Dataset entries:
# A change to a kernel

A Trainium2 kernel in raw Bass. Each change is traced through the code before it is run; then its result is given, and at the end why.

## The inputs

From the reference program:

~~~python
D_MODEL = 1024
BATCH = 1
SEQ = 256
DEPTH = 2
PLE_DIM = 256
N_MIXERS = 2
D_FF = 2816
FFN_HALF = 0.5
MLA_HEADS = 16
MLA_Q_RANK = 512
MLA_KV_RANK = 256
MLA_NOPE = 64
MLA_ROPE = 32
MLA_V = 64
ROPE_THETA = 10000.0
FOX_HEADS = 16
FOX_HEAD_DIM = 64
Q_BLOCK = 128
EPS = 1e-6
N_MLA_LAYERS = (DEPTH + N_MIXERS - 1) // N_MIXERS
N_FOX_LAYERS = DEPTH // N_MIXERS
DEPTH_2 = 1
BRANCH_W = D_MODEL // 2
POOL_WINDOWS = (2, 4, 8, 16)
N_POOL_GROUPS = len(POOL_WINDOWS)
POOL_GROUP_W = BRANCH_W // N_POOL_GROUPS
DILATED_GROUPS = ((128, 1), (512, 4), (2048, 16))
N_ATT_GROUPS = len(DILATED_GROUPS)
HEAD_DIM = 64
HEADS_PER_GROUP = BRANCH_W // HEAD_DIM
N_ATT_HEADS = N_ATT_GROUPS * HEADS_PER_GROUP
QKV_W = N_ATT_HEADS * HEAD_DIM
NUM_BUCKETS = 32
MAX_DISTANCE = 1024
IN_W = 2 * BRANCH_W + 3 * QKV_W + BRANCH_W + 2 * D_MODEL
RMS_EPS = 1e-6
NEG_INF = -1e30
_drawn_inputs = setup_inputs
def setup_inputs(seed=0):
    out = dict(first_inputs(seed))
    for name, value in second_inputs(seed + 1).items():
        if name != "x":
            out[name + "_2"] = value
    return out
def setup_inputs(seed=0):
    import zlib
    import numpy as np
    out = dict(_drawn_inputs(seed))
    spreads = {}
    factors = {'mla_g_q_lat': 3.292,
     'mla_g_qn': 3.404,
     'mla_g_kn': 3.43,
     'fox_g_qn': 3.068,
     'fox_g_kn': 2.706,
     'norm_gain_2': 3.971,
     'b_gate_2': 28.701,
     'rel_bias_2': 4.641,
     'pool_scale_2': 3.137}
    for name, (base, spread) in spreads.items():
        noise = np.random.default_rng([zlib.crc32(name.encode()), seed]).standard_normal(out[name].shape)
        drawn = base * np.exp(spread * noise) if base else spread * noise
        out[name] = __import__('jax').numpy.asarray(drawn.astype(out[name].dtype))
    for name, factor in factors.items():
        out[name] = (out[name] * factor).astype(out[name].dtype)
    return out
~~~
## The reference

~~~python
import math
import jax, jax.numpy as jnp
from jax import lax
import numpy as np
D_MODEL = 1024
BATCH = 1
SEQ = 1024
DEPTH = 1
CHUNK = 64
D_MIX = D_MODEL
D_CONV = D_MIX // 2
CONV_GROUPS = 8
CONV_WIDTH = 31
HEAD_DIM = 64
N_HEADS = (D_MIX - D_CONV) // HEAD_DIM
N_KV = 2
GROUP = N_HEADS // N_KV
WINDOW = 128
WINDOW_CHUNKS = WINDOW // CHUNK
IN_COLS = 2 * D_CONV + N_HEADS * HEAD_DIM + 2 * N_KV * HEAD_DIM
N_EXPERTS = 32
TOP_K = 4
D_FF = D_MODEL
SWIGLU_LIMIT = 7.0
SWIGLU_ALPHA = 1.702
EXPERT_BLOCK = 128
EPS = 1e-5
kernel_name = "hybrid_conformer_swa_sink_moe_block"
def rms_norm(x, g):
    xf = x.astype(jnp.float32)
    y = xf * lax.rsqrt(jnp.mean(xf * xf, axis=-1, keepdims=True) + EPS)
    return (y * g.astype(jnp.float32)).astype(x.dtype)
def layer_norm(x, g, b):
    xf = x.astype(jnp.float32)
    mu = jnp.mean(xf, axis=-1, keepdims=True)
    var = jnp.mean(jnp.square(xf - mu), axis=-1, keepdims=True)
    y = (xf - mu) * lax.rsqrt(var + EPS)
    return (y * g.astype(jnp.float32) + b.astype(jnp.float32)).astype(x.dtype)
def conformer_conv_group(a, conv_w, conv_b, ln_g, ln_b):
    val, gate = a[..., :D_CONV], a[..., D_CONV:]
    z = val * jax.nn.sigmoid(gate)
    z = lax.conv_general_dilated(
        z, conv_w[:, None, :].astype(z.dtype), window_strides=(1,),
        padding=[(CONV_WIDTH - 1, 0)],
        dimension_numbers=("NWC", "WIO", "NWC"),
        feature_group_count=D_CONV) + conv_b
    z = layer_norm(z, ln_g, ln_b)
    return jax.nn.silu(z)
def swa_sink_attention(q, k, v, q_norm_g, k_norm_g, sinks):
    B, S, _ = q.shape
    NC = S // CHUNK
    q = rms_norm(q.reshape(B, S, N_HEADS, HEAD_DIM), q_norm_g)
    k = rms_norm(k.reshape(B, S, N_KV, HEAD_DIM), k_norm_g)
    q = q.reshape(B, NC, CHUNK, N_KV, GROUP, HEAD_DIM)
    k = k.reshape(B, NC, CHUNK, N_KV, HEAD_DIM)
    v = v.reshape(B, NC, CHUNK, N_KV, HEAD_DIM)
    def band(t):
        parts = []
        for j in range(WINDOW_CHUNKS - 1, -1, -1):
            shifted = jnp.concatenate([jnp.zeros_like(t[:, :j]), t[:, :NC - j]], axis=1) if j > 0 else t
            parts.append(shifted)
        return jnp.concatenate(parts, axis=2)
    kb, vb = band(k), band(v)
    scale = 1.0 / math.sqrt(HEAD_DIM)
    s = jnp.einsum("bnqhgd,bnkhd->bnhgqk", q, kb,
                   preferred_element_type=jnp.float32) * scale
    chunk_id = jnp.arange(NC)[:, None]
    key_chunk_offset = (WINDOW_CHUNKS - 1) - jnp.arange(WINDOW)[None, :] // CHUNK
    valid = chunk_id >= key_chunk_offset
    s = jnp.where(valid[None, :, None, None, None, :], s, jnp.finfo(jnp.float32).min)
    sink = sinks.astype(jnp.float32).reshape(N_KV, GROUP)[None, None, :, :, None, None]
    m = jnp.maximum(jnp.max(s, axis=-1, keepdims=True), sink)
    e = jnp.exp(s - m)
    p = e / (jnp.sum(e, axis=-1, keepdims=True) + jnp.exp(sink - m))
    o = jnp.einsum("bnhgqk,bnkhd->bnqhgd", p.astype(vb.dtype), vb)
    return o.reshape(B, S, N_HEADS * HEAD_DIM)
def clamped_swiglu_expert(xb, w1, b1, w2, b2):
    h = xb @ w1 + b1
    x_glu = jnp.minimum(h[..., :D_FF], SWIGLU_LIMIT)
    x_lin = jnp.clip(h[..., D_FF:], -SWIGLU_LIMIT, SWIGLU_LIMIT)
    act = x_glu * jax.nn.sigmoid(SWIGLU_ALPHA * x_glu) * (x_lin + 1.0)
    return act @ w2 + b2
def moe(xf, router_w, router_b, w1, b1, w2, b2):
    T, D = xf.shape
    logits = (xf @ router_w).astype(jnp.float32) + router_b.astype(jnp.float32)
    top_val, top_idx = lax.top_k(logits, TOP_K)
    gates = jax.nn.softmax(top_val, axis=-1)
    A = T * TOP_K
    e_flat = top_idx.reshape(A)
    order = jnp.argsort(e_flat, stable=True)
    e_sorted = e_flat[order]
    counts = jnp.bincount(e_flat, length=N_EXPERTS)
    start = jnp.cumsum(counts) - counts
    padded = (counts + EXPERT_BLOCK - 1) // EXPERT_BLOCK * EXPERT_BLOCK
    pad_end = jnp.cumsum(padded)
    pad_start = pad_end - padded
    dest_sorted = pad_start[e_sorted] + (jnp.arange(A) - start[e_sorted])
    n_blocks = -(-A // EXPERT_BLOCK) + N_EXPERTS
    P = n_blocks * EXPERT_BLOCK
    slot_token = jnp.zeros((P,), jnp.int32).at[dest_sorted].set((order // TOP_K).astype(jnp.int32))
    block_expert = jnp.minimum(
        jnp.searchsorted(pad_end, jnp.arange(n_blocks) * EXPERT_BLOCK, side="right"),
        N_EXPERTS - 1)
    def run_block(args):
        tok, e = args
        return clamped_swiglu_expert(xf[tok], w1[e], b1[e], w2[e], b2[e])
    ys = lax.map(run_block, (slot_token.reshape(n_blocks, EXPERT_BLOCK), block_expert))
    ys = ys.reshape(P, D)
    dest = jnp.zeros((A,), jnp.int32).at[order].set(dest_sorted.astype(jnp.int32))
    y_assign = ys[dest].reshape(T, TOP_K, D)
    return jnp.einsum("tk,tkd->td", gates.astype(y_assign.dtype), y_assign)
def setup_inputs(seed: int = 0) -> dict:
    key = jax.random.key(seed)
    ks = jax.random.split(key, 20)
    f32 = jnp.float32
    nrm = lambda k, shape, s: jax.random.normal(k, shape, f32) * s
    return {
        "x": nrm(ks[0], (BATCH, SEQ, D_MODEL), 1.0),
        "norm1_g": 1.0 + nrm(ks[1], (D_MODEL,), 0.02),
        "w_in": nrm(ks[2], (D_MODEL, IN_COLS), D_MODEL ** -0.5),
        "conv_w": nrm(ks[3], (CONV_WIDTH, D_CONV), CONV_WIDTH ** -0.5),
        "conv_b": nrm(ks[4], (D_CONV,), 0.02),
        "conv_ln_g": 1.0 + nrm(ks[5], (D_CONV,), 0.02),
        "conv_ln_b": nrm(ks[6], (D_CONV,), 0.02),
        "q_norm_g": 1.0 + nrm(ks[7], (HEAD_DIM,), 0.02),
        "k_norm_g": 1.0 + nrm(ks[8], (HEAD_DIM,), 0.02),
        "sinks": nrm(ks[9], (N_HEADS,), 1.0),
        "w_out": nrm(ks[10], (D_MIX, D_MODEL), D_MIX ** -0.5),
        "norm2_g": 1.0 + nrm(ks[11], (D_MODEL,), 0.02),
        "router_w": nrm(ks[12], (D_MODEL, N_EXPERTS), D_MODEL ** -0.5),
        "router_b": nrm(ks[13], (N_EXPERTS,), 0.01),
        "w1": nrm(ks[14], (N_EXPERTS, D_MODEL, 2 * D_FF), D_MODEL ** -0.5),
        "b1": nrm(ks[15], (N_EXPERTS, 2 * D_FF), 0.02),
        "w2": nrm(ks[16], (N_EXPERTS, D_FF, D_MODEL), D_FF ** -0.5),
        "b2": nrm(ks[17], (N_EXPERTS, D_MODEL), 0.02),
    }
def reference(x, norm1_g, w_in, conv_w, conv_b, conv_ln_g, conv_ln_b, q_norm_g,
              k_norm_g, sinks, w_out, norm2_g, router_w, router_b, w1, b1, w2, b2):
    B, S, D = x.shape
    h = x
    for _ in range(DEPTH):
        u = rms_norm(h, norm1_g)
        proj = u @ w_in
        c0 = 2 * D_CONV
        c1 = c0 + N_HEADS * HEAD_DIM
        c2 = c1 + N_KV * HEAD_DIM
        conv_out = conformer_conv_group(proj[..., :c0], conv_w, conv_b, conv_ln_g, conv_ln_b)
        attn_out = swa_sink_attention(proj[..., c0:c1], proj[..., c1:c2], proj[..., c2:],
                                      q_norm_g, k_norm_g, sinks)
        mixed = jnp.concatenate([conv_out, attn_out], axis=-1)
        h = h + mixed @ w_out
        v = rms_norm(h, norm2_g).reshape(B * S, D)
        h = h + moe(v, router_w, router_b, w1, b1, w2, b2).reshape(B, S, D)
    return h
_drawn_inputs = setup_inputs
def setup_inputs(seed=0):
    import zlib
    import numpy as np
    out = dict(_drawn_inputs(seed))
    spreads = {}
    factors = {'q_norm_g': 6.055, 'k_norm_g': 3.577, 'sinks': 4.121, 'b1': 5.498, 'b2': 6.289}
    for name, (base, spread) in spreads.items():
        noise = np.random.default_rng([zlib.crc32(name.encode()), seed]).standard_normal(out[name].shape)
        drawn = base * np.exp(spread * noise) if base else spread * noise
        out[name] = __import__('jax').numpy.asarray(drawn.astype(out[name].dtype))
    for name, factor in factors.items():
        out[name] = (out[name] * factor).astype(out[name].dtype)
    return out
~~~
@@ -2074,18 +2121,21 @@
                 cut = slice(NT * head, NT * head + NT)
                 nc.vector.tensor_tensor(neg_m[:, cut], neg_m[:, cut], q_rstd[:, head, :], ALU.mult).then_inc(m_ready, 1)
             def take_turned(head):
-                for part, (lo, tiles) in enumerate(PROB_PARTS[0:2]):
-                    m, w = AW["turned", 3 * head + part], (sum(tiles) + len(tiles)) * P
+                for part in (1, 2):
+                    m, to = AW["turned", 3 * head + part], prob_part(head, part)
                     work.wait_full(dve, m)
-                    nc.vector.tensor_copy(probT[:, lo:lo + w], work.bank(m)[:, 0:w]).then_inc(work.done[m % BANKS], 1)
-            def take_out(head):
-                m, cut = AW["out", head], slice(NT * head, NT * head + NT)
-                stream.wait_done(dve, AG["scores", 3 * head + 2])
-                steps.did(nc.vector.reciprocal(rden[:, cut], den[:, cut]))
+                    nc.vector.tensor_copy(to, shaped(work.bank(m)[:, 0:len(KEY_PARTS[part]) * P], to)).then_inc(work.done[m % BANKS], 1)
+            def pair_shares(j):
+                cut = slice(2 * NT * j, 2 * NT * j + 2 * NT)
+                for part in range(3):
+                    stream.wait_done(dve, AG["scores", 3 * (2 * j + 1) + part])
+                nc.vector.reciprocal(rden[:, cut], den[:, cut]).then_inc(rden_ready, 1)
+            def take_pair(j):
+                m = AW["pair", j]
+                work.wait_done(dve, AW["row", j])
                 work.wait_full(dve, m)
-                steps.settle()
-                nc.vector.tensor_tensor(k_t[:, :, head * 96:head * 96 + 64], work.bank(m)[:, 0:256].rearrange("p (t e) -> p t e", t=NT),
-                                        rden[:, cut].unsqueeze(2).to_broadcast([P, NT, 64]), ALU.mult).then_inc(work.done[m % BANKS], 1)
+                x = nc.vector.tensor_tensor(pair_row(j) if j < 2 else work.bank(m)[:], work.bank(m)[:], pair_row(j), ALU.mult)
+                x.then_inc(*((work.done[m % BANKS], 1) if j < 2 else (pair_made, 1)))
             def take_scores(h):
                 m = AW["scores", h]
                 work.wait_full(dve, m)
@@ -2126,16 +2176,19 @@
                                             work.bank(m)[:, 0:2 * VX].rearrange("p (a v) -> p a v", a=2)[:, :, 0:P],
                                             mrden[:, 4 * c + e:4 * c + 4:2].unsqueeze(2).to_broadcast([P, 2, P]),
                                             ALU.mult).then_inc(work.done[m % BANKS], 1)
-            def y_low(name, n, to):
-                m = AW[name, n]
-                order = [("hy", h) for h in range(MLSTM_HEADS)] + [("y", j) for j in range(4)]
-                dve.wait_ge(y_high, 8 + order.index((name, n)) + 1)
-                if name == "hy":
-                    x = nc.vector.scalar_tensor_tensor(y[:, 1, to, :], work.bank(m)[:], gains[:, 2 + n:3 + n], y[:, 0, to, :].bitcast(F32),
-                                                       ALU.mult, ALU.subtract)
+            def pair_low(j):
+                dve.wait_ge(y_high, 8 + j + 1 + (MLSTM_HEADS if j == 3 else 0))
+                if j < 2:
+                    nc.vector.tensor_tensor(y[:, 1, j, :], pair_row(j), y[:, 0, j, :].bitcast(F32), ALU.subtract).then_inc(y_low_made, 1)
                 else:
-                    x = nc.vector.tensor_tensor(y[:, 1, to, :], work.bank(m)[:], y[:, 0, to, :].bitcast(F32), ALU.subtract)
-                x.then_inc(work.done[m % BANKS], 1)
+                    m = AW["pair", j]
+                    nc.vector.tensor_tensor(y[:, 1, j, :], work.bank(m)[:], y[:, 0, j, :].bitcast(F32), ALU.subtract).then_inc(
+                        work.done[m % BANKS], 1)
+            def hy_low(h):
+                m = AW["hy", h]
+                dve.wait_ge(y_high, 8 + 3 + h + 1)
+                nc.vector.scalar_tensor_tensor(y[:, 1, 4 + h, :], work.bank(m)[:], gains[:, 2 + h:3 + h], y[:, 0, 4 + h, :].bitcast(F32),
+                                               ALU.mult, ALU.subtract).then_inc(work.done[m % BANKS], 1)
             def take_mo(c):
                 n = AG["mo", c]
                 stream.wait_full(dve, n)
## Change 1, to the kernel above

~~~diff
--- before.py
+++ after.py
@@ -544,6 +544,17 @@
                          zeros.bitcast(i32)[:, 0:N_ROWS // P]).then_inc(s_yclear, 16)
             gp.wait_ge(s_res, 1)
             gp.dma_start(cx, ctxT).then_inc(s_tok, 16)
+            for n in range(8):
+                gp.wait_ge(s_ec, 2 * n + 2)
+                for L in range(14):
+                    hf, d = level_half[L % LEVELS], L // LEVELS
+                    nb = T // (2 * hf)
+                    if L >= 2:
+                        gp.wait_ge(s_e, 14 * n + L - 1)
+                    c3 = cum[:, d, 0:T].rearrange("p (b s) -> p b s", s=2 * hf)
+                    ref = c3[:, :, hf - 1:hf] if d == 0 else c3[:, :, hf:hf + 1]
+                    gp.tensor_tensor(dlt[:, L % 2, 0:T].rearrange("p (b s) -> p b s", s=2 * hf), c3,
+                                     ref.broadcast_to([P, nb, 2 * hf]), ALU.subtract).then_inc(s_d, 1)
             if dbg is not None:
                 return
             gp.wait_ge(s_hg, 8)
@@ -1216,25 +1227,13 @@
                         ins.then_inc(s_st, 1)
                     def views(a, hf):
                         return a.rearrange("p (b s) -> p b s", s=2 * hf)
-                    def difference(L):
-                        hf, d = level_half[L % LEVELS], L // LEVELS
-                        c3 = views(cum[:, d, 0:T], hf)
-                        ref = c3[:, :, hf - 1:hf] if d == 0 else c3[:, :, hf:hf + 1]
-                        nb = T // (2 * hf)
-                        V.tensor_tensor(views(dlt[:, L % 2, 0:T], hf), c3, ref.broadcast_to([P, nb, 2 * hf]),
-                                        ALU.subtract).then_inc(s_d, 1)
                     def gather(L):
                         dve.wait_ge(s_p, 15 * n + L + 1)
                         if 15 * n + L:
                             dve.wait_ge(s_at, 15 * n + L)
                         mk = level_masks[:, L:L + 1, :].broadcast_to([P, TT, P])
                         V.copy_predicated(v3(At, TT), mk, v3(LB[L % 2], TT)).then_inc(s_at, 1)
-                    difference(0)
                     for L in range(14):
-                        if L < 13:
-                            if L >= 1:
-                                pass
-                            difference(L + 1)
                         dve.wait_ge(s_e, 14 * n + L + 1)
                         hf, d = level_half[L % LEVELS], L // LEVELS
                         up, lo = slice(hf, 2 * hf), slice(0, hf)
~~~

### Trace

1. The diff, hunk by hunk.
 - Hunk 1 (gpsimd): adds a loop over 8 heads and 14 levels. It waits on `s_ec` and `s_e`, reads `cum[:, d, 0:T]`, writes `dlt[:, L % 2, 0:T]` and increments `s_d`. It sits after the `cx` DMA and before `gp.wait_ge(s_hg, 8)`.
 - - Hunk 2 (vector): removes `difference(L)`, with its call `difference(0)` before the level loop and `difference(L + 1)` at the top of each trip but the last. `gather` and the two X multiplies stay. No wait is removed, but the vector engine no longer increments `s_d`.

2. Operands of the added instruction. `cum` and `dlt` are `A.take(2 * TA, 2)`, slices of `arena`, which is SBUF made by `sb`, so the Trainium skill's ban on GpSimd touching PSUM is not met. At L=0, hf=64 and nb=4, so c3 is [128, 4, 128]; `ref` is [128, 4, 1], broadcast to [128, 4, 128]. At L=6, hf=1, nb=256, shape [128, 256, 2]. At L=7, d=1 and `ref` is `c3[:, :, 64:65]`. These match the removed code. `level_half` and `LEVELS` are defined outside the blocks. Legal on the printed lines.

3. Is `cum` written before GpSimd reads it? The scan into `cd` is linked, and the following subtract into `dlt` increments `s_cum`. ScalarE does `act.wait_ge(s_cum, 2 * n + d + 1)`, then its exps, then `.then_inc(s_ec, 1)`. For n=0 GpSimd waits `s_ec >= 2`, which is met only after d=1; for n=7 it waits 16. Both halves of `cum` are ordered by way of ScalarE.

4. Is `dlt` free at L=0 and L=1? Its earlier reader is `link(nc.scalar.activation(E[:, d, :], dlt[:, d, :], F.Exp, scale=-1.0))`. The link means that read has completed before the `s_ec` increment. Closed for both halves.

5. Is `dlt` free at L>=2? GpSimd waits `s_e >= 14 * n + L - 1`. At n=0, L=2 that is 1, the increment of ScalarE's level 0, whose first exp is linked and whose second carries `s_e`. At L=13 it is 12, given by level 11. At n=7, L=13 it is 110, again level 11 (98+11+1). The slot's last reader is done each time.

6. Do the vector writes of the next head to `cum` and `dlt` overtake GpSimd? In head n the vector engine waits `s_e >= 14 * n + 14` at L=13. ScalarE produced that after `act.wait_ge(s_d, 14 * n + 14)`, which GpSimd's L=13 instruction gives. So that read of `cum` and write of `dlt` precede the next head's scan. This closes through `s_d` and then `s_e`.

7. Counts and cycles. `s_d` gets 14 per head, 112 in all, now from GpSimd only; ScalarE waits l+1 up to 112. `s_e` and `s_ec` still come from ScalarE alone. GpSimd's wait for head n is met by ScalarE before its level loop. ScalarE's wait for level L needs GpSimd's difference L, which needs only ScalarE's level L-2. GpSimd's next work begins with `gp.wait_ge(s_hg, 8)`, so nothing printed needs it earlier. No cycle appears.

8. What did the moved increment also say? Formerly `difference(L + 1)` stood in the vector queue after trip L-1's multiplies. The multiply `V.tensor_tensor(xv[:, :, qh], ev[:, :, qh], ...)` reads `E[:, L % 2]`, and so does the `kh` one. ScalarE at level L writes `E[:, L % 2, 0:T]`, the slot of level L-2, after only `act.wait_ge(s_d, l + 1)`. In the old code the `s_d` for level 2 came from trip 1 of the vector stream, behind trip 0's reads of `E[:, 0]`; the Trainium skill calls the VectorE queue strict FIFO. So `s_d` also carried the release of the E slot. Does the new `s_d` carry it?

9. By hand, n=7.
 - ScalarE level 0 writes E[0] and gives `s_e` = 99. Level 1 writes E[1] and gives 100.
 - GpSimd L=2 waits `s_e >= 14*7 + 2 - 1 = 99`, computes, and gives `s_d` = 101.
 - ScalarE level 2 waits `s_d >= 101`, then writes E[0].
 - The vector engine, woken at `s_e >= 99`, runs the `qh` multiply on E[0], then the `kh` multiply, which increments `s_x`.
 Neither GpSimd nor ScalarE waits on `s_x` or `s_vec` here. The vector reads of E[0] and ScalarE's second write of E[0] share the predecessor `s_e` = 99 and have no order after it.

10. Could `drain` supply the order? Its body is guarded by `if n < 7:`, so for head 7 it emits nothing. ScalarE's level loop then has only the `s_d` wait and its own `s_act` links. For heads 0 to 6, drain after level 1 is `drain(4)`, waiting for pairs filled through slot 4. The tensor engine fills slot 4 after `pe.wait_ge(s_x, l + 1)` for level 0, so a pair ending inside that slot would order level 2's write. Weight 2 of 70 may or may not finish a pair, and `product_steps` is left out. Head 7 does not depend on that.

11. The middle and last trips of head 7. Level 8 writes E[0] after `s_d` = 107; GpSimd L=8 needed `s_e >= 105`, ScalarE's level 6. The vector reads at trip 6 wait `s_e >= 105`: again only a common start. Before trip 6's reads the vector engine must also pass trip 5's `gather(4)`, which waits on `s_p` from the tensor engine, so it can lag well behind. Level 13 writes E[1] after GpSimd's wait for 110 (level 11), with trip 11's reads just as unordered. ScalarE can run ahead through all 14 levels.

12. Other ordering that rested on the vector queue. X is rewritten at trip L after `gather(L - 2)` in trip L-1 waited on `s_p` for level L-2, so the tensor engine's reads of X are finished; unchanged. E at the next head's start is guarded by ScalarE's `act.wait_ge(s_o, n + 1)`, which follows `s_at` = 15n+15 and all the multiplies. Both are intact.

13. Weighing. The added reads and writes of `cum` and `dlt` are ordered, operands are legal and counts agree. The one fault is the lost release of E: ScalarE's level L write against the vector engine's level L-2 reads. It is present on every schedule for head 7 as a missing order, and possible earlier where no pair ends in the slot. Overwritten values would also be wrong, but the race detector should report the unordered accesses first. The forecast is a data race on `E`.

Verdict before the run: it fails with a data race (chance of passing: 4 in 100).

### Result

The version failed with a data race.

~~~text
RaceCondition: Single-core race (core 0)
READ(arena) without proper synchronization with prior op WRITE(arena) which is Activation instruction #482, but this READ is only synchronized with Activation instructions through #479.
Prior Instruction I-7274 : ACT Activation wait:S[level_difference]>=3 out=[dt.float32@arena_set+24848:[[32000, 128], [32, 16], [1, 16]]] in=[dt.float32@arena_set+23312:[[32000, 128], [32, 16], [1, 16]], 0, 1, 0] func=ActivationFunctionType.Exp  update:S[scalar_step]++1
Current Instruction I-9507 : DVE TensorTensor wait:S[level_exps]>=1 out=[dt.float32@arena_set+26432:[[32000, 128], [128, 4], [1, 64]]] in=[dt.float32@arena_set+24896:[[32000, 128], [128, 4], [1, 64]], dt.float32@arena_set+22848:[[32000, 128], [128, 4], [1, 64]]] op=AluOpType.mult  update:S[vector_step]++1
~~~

Description of the task: Could you return all lines from the records that include the word "reciprocal"?

The completed task:
-                steps.did(nc.vector.reciprocal(rden[:, cut], den[:, cut]))
+                nc.vector.reciprocal(rden[:, cut], den[:, cut]).then_inc(rden_ready, 1)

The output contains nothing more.